■ **What you have to do**
Locate each line of the material that contains "releaser", then return it.

■ **Provided material**

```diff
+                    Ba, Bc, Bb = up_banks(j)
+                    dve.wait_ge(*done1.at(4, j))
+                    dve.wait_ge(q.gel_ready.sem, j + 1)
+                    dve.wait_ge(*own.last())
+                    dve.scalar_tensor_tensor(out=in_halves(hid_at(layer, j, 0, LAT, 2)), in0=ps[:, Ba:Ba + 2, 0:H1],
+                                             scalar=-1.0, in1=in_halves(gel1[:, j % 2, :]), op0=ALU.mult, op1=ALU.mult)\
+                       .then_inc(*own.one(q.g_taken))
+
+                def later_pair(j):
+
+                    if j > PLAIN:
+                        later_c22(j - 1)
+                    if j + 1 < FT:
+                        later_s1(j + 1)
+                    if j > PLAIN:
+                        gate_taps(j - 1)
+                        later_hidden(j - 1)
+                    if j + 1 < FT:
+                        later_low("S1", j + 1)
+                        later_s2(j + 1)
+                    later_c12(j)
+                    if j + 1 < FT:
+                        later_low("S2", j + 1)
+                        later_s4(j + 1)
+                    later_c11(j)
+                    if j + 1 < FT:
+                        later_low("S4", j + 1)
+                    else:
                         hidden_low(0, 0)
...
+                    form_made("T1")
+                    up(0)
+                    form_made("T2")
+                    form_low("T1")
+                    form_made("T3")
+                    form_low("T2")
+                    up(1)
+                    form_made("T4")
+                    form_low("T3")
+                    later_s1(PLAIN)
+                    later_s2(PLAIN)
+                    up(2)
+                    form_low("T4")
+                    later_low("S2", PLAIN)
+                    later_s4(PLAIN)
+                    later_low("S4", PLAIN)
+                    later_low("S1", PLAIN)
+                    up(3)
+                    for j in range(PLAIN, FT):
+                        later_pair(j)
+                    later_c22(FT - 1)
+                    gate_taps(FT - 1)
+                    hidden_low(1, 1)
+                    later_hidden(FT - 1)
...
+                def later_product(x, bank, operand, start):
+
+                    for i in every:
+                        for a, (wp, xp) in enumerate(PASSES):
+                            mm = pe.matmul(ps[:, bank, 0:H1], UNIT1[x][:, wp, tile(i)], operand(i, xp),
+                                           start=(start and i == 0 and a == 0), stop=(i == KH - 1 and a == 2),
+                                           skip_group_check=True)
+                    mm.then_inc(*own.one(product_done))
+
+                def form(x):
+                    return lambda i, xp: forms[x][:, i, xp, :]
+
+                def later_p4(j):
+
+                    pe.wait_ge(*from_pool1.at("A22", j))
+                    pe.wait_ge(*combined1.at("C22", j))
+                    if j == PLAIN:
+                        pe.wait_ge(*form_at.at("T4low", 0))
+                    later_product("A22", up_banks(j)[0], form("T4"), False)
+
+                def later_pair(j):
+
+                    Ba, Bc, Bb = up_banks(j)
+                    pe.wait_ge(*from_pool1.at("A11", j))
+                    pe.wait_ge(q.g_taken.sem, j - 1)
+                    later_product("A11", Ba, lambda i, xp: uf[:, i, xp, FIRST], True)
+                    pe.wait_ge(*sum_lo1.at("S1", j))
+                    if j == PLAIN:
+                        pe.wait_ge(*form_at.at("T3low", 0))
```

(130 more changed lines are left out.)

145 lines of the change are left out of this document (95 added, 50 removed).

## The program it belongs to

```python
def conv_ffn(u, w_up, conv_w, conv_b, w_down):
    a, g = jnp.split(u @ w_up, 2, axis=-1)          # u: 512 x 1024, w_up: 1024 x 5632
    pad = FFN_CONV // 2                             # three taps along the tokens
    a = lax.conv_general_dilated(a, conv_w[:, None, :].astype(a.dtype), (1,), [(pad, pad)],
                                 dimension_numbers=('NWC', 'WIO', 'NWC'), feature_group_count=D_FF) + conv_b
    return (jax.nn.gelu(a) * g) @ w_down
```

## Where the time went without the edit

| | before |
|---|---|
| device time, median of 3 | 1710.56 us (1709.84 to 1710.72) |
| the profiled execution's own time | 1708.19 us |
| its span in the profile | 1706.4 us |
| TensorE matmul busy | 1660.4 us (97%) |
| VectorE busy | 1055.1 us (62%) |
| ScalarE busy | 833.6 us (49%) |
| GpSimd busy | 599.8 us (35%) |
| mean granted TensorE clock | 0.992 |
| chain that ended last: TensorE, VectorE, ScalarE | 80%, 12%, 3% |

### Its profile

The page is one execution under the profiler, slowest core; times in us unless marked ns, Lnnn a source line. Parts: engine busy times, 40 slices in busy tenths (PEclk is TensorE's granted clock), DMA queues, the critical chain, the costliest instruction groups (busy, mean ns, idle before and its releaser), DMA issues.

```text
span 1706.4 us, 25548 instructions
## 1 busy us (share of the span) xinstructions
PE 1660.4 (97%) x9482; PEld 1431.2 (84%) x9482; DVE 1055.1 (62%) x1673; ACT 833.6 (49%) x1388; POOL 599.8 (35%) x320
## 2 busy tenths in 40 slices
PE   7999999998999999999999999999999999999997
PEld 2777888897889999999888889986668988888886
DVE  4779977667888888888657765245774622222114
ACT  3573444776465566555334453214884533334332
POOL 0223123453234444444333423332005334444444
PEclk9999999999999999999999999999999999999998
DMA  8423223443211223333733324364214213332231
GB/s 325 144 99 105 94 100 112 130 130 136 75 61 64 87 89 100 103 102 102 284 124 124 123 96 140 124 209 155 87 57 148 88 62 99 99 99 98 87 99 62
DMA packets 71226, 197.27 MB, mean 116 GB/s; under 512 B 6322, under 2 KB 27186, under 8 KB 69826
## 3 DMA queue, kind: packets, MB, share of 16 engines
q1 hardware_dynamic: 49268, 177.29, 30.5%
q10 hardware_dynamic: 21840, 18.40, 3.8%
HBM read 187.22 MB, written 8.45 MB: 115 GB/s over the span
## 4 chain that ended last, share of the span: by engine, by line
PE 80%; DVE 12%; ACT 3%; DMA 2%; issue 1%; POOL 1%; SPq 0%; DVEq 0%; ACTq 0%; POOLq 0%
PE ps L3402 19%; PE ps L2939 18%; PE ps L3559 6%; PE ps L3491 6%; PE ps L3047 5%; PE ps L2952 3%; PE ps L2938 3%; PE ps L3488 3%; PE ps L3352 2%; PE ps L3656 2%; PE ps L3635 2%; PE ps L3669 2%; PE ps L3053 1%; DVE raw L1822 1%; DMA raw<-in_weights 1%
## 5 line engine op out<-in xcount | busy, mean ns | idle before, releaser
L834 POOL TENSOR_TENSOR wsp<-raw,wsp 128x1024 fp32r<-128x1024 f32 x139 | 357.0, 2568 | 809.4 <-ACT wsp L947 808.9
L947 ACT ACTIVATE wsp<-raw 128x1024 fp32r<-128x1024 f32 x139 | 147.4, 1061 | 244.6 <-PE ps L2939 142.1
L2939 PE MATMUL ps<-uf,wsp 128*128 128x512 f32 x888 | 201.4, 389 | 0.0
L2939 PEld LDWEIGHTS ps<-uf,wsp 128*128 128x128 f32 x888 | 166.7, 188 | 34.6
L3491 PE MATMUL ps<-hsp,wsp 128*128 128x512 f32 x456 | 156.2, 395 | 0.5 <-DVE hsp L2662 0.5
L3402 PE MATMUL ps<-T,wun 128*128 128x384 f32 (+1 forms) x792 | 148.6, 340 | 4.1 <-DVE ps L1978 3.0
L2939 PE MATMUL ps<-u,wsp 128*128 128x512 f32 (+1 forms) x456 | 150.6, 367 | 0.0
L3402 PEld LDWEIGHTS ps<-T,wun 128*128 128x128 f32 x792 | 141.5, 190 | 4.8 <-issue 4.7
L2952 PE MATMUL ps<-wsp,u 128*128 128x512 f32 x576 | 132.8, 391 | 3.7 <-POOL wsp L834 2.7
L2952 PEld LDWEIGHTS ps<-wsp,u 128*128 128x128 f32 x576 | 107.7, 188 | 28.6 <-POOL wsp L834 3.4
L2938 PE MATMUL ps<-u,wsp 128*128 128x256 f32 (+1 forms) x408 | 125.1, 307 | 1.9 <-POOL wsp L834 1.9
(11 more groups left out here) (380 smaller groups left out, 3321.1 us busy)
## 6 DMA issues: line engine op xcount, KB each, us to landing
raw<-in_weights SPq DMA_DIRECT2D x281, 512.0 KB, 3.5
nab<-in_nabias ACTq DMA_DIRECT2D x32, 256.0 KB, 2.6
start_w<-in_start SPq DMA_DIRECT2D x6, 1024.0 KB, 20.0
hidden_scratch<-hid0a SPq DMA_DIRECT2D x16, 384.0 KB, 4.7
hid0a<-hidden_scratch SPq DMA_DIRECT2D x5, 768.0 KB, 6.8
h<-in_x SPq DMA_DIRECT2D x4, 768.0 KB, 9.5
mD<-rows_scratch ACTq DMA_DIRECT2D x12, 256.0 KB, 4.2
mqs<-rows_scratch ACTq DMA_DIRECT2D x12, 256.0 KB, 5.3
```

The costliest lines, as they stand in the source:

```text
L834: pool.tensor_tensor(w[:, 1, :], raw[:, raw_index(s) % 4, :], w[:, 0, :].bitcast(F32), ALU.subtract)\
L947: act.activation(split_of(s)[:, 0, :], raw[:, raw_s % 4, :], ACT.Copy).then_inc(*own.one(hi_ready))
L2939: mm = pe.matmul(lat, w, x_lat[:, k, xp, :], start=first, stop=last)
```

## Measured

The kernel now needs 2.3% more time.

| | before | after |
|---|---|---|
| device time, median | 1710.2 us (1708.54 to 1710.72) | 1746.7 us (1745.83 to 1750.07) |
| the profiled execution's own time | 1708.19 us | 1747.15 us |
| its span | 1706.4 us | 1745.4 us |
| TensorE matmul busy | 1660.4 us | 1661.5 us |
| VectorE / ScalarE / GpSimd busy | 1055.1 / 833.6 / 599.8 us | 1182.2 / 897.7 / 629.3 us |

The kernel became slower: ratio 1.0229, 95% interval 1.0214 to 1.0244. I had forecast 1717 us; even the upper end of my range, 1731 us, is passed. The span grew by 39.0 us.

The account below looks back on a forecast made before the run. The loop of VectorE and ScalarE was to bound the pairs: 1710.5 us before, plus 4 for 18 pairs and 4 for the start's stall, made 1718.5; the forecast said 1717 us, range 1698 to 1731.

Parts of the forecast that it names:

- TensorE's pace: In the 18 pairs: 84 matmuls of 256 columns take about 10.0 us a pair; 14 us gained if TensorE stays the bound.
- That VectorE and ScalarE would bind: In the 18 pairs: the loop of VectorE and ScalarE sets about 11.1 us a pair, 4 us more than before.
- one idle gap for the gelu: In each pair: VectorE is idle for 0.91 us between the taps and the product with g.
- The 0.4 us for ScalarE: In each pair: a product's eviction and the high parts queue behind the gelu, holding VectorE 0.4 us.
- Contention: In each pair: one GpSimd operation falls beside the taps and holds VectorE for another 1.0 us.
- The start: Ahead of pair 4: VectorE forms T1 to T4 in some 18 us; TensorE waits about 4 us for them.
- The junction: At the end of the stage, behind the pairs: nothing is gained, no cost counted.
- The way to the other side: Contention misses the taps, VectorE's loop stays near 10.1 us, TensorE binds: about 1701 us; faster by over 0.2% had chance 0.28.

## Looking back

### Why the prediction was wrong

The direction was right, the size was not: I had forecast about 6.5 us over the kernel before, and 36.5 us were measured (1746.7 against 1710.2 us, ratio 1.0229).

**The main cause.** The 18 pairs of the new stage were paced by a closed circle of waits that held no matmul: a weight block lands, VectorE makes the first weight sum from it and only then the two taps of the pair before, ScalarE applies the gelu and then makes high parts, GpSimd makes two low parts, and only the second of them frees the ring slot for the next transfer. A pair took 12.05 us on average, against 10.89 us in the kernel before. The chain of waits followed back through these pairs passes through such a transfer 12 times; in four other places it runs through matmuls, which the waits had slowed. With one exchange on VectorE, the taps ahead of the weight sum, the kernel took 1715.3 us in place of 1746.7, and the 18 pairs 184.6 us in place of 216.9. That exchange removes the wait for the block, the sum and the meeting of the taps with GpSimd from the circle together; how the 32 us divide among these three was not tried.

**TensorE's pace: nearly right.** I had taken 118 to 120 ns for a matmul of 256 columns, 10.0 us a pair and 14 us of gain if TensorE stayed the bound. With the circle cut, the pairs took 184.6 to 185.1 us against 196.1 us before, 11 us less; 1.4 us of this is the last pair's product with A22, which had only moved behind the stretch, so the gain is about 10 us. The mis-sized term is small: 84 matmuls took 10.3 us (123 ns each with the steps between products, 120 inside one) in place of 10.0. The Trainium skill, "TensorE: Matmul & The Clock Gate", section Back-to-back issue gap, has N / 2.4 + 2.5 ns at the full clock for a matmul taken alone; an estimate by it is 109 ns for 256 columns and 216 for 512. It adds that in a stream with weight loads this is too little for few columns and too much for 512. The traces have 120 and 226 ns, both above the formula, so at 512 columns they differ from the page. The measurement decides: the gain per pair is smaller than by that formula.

■ **Written solution**
The page is one execution under the profiler, slowest core; times in us unless marked ns, Lnnn a source line. Parts: engine busy times, 40 slices in busy tenths (PEclk is TensorE's granted clock), DMA queues, the critical chain, the costliest instruction groups (busy, mean ns, idle before and its releaser), DMA issues.
## 5 line engine op out<-in xcount | busy, mean ns | idle before, releaser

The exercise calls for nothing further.